DIRECTIONS: The records follow. Retype them without a single change.

** Opening PROVIDED ENTRIES block **

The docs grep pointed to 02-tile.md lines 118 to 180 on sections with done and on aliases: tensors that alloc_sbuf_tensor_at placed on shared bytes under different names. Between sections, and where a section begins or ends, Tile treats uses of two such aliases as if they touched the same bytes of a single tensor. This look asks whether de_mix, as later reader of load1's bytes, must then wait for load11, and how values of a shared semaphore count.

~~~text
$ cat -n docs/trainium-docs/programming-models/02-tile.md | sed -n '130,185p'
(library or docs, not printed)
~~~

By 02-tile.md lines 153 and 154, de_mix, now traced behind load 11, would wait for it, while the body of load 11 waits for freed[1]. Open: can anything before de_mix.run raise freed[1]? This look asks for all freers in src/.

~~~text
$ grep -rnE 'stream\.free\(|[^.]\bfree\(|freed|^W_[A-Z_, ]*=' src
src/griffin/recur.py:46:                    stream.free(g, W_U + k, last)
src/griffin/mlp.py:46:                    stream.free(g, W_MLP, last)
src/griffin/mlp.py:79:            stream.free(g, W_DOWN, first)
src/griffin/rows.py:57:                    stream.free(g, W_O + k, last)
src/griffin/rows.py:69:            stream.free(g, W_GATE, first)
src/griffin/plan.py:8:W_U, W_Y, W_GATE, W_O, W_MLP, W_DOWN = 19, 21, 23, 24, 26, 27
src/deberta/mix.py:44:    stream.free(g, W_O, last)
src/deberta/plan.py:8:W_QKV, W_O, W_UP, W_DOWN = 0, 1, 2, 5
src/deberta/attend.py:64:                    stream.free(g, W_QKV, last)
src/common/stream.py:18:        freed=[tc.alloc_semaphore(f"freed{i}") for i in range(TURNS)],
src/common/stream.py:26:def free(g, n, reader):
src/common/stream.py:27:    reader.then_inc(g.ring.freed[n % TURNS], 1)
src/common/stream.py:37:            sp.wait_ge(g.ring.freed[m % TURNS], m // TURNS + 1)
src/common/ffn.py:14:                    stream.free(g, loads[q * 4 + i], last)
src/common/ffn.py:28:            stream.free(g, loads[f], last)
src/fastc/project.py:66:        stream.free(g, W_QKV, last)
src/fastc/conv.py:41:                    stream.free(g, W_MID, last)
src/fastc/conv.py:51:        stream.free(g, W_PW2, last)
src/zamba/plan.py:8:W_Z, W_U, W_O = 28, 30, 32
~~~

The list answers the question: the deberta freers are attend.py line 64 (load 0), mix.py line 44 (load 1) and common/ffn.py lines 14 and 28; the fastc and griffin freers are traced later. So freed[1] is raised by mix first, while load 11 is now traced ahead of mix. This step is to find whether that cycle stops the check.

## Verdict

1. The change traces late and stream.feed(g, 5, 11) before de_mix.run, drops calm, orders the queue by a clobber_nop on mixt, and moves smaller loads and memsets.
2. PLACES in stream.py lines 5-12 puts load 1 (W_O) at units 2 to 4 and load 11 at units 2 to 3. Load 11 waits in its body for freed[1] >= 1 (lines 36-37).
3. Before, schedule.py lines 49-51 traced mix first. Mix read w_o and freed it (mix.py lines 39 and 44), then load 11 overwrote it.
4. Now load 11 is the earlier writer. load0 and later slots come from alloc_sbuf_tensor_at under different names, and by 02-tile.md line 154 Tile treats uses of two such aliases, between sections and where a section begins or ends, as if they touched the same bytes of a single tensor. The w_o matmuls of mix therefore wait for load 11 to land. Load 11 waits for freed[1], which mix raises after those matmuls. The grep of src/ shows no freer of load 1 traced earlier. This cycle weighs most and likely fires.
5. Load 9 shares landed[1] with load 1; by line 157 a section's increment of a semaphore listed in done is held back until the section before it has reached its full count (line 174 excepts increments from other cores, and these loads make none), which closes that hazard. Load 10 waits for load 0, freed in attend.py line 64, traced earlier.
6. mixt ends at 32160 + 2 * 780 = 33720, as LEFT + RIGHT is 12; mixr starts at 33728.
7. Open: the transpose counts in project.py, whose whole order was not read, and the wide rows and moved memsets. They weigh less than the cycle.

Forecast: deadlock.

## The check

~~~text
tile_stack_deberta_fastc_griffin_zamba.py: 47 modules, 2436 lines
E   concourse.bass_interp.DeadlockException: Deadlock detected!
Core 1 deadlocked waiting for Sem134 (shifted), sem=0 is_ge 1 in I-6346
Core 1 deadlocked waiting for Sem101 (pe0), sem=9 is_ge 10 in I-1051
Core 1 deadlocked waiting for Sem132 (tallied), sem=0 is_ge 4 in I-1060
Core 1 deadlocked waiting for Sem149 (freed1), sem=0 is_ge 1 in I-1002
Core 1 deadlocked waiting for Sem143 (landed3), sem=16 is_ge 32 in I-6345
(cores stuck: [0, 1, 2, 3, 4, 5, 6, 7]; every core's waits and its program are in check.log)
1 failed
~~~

** Closing PROVIDED ENTRIES block **

SOLUTION:
The docs grep pointed to 02-tile.md lines 118 to 180 on sections with done and on aliases: tensors that alloc_sbuf_tensor_at placed on shared bytes under different names. Between sections, and where a section begins or ends, Tile treats uses of two such aliases as if they touched the same bytes of a single tensor. This look asks whether de_mix, as later reader of load1's bytes, must then wait for load11, and how values of a shared semaphore count.

~~~text
$ cat -n docs/trainium-docs/programming-models/02-tile.md | sed -n '130,185p'
(library or docs, not printed)
~~~

By 02-tile.md lines 153 and 154, de_mix, now traced behind load 11, would wait for it, while the body of load 11 waits for freed[1]. Open: can anything before de_mix.run raise freed[1]? This look asks for all freers in src/.

~~~text
$ grep -rnE 'stream\.free\(|[^.]\bfree\(|freed|^W_[A-Z_, ]*=' src
src/griffin/recur.py:46:                    stream.free(g, W_U + k, last)
src/griffin/mlp.py:46:                    stream.free(g, W_MLP, last)
src/griffin/mlp.py:79:            stream.free(g, W_DOWN, first)
src/griffin/rows.py:57:                    stream.free(g, W_O + k, last)
src/griffin/rows.py:69:            stream.free(g, W_GATE, first)
src/griffin/plan.py:8:W_U, W_Y, W_GATE, W_O, W_MLP, W_DOWN = 19, 21, 23, 24, 26, 27
src/deberta/mix.py:44:    stream.free(g, W_O, last)
src/deberta/plan.py:8:W_QKV, W_O, W_UP, W_DOWN = 0, 1, 2, 5
src/deberta/attend.py:64:                    stream.free(g, W_QKV, last)
src/common/stream.py:18:        freed=[tc.alloc_semaphore(f"freed{i}") for i in range(TURNS)],
src/common/stream.py:26:def free(g, n, reader):
src/common/stream.py:27:    reader.then_inc(g.ring.freed[n % TURNS], 1)
src/common/stream.py:37:            sp.wait_ge(g.ring.freed[m % TURNS], m // TURNS + 1)
src/common/ffn.py:14:                    stream.free(g, loads[q * 4 + i], last)
src/common/ffn.py:28:            stream.free(g, loads[f], last)
src/fastc/project.py:66:        stream.free(g, W_QKV, last)
src/fastc/conv.py:41:                    stream.free(g, W_MID, last)
src/fastc/conv.py:51:        stream.free(g, W_PW2, last)
src/zamba/plan.py:8:W_Z, W_U, W_O = 28, 30, 32
~~~

The list answers the question: the deberta freers are attend.py line 64 (load 0), mix.py line 44 (load 1) and common/ffn.py lines 14 and 28; the fastc and griffin freers are traced later. So freed[1] is raised by mix first, while load 11 is now traced ahead of mix. This step is to find whether that cycle stops the check.

## Verdict

1. The change traces late and stream.feed(g, 5, 11) before de_mix.run, drops calm, orders the queue by a clobber_nop on mixt, and moves smaller loads and memsets.
2. PLACES in stream.py lines 5-12 puts load 1 (W_O) at units 2 to 4 and load 11 at units 2 to 3. Load 11 waits in its body for freed[1] >= 1 (lines 36-37).
3. Before, schedule.py lines 49-51 traced mix first. Mix read w_o and freed it (mix.py lines 39 and 44), then load 11 overwrote it.
4. Now load 11 is the earlier writer. load0 and later slots come from alloc_sbuf_tensor_at under different names, and by 02-tile.md line 154 Tile treats uses of two such aliases, between sections and where a section begins or ends, as if they touched the same bytes of a single tensor. The w_o matmuls of mix therefore wait for load 11 to land. Load 11 waits for freed[1], which mix raises after those matmuls. The grep of src/ shows no freer of load 1 traced earlier. This cycle weighs most and likely fires.
5. Load 9 shares landed[1] with load 1; by line 157 a section's increment of a semaphore listed in done is held back until the section before it has reached its full count (line 174 excepts increments from other cores, and these loads make none), which closes that hazard. Load 10 waits for load 0, freed in attend.py line 64, traced earlier.
6. mixt ends at 32160 + 2 * 780 = 33720, as LEFT + RIGHT is 12; mixr starts at 33728.
7. Open: the transpose counts in project.py, whose whole order was not read, and the wide rows and moved memsets. They weigh less than the cycle.

Forecast: deadlock.

## The check

~~~text
tile_stack_deberta_fastc_griffin_zamba.py: 47 modules, 2436 lines
E   concourse.bass_interp.DeadlockException: Deadlock detected!
Core 1 deadlocked waiting for Sem134 (shifted), sem=0 is_ge 1 in I-6346
Core 1 deadlocked waiting for Sem101 (pe0), sem=9 is_ge 10 in I-1051
Core 1 deadlocked waiting for Sem132 (tallied), sem=0 is_ge 4 in I-1060
Core 1 deadlocked waiting for Sem149 (freed1), sem=0 is_ge 1 in I-1002
Core 1 deadlocked waiting for Sem143 (landed3), sem=16 is_ge 32 in I-6345
(cores stuck: [0, 1, 2, 3, 4, 5, 6, 7]; every core's waits and its program are in check.log)
1 failed
~~~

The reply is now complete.